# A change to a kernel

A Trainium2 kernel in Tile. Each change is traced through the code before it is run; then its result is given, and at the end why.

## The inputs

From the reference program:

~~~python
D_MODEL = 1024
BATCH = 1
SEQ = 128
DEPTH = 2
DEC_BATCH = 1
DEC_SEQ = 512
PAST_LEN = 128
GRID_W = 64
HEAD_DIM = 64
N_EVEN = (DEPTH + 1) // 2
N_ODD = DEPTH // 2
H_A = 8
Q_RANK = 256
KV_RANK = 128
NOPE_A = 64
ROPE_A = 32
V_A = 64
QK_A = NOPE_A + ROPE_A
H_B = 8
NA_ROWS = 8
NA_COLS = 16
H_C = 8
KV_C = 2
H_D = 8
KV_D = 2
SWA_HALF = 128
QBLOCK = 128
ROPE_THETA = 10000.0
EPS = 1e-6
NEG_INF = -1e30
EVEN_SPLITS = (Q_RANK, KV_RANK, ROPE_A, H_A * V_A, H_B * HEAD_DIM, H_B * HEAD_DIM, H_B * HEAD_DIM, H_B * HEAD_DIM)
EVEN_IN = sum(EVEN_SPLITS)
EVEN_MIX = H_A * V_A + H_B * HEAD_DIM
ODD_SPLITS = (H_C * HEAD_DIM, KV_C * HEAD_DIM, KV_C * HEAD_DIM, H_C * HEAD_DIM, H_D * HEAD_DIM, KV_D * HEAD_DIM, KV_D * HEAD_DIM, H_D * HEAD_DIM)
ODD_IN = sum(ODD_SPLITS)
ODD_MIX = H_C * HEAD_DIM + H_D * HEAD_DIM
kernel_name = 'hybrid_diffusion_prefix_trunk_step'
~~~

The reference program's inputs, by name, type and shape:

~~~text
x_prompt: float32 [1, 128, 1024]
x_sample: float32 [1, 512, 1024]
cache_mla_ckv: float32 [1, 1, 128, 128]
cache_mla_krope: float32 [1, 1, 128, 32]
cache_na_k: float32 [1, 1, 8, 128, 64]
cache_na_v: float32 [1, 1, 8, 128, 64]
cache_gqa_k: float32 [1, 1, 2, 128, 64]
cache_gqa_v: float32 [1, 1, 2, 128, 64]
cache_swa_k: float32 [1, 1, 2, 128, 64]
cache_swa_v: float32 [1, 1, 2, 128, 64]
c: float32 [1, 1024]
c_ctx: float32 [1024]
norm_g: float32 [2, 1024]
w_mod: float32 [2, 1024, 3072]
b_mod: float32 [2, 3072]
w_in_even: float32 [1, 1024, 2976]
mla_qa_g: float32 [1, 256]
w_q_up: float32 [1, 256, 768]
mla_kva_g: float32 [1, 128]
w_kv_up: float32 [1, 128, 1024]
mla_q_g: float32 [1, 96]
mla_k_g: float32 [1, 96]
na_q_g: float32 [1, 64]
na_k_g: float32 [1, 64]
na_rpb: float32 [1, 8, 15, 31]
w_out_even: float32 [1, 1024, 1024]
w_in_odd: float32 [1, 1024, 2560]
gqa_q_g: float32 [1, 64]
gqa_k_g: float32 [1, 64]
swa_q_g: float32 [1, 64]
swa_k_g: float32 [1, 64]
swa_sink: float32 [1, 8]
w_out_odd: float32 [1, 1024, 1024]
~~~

————————

▶ [Required action]
Once you have counted the lines above that hold the word "change", report only that total.

▶ [Answer space]
2